Collected data:
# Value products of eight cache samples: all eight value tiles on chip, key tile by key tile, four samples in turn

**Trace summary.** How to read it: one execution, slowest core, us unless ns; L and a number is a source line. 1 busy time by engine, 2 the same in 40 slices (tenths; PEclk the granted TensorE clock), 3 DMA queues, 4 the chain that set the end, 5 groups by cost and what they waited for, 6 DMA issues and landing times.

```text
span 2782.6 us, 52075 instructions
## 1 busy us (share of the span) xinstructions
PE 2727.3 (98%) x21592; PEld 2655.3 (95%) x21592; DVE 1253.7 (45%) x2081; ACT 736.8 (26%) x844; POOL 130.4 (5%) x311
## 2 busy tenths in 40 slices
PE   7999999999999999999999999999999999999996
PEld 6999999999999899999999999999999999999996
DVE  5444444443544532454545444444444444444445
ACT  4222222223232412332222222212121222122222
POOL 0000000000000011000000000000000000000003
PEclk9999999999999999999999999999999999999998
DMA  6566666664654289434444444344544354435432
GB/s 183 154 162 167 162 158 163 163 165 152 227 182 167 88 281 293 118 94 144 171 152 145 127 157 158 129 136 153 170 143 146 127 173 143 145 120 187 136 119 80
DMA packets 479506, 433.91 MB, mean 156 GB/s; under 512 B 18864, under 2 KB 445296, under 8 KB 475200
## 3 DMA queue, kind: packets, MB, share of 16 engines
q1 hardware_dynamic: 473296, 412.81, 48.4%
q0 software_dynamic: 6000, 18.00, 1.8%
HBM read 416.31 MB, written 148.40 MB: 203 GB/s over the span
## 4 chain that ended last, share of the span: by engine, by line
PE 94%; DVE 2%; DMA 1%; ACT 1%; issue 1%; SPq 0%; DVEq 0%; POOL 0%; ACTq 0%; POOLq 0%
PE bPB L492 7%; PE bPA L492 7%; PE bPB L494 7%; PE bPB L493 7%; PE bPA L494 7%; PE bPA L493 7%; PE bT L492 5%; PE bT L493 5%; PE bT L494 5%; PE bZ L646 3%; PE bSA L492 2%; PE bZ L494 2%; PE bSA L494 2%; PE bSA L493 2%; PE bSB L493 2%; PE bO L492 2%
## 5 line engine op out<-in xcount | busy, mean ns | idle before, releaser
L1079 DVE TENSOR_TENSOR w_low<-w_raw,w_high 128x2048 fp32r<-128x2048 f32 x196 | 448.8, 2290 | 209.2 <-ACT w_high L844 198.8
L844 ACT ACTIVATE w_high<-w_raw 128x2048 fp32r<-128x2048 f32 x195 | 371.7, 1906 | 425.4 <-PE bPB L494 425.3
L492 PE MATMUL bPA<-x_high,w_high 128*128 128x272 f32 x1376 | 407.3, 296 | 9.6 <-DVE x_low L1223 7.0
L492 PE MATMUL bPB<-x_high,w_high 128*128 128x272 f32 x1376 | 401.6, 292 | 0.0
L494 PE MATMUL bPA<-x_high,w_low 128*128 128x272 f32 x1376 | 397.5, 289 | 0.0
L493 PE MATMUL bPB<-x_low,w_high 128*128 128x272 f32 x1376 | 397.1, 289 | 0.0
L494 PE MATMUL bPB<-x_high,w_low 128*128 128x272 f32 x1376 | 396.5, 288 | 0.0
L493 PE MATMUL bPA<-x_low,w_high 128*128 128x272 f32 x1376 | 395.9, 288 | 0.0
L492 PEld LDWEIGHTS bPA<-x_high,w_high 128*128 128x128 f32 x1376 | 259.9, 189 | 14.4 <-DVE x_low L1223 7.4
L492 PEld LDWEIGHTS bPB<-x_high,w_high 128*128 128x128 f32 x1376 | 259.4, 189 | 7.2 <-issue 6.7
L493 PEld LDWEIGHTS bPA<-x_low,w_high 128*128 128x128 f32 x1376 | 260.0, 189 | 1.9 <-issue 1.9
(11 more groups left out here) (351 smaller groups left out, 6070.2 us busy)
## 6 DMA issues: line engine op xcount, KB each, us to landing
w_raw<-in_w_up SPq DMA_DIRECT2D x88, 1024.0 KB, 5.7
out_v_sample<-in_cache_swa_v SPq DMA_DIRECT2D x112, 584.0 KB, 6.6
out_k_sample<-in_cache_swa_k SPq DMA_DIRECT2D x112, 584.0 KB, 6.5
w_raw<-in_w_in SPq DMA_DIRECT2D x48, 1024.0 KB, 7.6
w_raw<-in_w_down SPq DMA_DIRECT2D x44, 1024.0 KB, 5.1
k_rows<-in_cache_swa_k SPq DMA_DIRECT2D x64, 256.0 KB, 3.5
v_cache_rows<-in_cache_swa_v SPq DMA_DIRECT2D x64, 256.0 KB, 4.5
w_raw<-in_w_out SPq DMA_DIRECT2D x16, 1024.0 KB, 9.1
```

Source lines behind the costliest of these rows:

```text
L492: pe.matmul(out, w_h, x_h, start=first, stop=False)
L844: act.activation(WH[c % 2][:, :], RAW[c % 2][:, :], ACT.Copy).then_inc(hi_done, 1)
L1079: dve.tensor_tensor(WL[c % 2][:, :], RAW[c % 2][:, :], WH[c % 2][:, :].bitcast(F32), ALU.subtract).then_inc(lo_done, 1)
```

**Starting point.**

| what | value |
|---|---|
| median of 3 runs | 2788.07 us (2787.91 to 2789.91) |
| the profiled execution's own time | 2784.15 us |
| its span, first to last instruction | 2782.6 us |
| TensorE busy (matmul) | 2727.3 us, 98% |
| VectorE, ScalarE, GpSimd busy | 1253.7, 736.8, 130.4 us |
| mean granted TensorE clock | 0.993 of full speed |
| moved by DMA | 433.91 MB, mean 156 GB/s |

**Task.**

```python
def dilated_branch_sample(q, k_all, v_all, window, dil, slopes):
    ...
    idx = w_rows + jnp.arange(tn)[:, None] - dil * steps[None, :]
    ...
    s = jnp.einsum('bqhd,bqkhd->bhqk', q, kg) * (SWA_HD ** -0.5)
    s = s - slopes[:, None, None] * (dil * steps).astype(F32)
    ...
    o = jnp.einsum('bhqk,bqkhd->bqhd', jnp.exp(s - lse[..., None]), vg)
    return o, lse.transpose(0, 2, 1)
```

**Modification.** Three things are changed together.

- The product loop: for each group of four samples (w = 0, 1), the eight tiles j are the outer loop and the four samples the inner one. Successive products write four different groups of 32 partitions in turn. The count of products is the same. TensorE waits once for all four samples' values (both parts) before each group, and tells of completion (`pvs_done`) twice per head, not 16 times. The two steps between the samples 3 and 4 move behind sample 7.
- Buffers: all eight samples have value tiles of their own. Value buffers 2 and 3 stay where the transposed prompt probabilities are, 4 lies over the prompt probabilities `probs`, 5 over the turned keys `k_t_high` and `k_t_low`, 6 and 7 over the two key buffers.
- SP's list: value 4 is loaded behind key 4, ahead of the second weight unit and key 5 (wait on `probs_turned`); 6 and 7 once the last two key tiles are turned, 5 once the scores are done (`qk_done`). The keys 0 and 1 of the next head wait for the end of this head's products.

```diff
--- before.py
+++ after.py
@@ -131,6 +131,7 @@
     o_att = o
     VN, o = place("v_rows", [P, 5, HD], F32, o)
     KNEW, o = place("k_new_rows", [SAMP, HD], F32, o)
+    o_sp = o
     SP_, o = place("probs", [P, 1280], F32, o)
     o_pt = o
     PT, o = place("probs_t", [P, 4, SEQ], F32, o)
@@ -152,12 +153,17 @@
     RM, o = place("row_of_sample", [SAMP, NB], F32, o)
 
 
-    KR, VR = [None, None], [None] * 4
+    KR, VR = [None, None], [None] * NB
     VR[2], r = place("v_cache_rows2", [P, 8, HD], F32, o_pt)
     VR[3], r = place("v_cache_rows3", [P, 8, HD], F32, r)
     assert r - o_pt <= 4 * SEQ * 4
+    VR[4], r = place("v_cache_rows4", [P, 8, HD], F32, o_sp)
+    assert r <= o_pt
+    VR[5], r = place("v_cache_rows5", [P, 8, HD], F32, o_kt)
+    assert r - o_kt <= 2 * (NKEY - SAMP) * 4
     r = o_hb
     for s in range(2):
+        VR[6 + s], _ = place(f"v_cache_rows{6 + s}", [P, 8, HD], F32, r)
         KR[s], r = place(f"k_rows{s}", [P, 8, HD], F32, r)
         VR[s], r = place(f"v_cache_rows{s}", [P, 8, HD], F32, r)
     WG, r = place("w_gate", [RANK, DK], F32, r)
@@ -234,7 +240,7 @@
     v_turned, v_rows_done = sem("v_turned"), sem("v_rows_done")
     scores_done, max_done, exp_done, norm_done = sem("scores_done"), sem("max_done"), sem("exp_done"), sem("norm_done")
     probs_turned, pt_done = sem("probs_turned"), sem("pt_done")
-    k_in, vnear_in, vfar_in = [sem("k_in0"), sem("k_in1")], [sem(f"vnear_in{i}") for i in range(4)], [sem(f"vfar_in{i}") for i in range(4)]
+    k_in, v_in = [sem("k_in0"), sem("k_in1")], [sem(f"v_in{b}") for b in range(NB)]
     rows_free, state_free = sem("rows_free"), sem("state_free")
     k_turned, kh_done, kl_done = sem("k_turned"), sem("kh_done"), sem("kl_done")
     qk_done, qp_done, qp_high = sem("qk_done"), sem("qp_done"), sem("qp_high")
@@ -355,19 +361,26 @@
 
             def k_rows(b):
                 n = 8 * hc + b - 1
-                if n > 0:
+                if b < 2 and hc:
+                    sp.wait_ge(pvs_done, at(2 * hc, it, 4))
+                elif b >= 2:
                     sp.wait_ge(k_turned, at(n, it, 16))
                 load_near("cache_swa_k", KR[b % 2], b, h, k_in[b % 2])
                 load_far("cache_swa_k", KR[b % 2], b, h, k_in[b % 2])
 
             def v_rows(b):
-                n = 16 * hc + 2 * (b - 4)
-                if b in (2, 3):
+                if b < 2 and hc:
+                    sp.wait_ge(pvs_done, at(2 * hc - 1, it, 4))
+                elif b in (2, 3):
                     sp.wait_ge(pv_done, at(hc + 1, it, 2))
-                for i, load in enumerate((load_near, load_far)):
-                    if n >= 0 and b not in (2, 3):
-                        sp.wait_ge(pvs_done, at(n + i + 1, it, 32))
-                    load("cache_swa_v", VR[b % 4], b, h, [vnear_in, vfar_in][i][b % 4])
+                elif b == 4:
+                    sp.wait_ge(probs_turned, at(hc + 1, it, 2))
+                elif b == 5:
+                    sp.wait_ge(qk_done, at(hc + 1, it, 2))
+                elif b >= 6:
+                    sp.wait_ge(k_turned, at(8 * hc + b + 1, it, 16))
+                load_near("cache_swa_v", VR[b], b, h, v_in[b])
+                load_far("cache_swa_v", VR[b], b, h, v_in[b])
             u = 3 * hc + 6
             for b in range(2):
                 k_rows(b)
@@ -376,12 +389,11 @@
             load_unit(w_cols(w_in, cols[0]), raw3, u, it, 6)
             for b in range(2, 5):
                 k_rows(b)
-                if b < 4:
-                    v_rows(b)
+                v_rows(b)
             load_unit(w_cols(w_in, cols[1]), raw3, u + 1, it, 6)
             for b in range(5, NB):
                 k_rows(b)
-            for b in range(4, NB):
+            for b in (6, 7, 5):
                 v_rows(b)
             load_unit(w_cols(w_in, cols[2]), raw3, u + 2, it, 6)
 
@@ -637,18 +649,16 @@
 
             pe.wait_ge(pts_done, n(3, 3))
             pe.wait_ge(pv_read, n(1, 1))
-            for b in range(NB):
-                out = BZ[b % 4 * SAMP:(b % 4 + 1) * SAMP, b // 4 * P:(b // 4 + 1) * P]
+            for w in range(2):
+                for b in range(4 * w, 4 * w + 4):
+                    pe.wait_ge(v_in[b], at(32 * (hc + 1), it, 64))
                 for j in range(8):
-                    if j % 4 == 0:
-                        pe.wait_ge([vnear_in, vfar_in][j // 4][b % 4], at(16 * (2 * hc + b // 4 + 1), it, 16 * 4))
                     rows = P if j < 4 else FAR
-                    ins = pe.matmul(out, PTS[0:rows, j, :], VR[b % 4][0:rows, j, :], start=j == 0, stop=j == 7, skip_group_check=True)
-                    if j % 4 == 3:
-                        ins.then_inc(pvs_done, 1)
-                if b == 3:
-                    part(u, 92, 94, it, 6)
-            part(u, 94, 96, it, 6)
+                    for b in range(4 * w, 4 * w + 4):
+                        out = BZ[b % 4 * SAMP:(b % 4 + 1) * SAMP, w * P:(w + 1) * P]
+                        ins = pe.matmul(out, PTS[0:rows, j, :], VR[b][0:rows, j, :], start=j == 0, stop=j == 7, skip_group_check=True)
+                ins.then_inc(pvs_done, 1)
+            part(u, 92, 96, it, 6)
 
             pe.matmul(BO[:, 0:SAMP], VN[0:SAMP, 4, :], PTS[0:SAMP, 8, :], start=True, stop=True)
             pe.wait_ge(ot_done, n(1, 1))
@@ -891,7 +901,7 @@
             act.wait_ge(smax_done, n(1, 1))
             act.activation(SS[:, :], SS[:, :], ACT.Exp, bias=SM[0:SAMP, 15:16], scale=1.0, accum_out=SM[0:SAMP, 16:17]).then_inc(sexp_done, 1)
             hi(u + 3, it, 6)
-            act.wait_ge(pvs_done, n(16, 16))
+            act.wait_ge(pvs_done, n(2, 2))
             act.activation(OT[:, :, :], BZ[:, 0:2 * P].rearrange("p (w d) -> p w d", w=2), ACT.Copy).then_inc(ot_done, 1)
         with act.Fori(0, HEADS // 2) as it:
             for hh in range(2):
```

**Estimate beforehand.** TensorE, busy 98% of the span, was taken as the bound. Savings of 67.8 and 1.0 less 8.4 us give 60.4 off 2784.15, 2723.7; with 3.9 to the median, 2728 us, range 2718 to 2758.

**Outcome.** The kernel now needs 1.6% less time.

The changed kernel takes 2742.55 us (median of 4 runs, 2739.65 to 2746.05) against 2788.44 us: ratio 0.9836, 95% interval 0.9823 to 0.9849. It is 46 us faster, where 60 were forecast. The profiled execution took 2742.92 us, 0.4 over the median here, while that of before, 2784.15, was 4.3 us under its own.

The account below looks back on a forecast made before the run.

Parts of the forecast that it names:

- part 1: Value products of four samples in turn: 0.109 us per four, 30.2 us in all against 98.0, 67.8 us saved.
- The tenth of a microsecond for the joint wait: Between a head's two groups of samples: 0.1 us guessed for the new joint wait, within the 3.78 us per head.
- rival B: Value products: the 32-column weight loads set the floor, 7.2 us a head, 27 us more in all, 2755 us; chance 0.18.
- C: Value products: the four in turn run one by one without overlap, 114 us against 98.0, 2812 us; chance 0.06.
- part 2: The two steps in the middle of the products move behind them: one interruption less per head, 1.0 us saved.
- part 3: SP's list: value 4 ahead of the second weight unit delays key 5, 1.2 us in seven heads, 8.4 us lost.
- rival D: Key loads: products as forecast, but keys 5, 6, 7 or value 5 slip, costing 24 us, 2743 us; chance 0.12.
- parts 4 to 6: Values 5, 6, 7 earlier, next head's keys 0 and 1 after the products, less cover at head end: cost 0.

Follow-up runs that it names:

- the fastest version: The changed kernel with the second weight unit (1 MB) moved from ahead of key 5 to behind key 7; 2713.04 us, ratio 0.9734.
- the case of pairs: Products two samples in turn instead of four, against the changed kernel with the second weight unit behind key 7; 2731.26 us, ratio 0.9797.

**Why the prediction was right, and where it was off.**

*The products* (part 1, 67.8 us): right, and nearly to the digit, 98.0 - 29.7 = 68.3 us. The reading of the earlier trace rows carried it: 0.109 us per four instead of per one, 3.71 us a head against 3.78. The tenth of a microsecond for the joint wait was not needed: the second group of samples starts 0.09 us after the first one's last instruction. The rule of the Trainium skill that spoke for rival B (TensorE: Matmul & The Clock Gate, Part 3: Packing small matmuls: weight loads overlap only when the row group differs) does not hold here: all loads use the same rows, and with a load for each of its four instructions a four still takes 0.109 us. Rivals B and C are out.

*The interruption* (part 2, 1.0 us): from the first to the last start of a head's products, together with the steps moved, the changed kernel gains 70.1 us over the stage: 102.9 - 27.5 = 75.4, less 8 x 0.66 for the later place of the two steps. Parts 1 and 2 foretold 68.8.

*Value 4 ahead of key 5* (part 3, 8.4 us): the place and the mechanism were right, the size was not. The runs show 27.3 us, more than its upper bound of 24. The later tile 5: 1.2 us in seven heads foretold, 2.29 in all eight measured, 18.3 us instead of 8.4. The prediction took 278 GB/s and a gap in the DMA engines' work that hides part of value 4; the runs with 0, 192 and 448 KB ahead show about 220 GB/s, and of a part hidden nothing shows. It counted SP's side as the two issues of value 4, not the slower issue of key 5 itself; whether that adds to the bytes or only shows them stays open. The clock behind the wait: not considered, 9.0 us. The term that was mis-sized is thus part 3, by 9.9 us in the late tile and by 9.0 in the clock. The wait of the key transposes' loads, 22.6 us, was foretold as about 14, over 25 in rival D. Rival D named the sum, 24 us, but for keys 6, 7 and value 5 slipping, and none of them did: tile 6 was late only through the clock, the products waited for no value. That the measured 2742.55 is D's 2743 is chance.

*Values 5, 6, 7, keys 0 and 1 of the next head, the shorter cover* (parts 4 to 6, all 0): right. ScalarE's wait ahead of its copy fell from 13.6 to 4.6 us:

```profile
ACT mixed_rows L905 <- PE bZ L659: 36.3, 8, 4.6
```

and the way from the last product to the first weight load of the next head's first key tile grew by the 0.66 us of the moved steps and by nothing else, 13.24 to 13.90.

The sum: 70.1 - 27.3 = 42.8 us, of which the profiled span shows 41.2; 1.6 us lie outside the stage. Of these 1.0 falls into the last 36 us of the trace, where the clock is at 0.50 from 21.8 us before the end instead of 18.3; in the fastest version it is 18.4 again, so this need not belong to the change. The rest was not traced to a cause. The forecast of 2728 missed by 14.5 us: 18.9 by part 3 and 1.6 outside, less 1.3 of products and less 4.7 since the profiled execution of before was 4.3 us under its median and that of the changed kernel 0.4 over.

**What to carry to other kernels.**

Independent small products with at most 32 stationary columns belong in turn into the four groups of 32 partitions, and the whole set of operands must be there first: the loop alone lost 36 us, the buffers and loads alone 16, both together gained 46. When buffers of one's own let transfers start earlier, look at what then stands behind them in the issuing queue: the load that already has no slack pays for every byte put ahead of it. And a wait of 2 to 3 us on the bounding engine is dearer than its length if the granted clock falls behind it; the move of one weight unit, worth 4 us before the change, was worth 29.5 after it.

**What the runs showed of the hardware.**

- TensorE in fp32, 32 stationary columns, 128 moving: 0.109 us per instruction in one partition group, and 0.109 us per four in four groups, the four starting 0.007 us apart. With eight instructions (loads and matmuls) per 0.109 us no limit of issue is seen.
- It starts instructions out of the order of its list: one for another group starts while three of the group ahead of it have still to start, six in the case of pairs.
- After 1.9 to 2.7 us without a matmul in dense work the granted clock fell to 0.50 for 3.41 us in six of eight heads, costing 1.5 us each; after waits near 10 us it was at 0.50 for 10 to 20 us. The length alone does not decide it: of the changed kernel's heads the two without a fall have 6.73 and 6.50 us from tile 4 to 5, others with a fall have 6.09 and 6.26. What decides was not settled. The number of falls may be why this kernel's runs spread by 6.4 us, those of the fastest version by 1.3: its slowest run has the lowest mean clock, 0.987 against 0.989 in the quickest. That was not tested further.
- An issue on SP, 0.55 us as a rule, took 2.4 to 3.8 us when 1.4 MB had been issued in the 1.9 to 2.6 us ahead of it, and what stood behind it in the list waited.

EXERCISE INSTRUCTIONS
Copy every line of the records above that holds the word "microsecond".

WRITTEN ANSWER
- The tenth of a microsecond for the joint wait: Between a head's two groups of samples: 0.1 us guessed for the new joint wait, within the 3.78 us per head.
*The products* (part 1, 67.8 us): right, and nearly to the digit, 98.0 - 29.7 = 68.3 us. The reading of the earlier trace rows carried it: 0.109 us per four instead of per one, 3.71 us a head against 3.78. The tenth of a microsecond for the joint wait was not needed: the second group of samples starts 0.09 us after the first one's last instruction. The rule of the Trainium skill that spoke for rival B (TensorE: Matmul & The Clock Gate, Part 3: Packing small matmuls: weight loads overlap only when the row group differs) does not hold here: all loads use the same rows, and with a load for each of its four instructions a four still takes 0.109 us. Rivals B and C are out.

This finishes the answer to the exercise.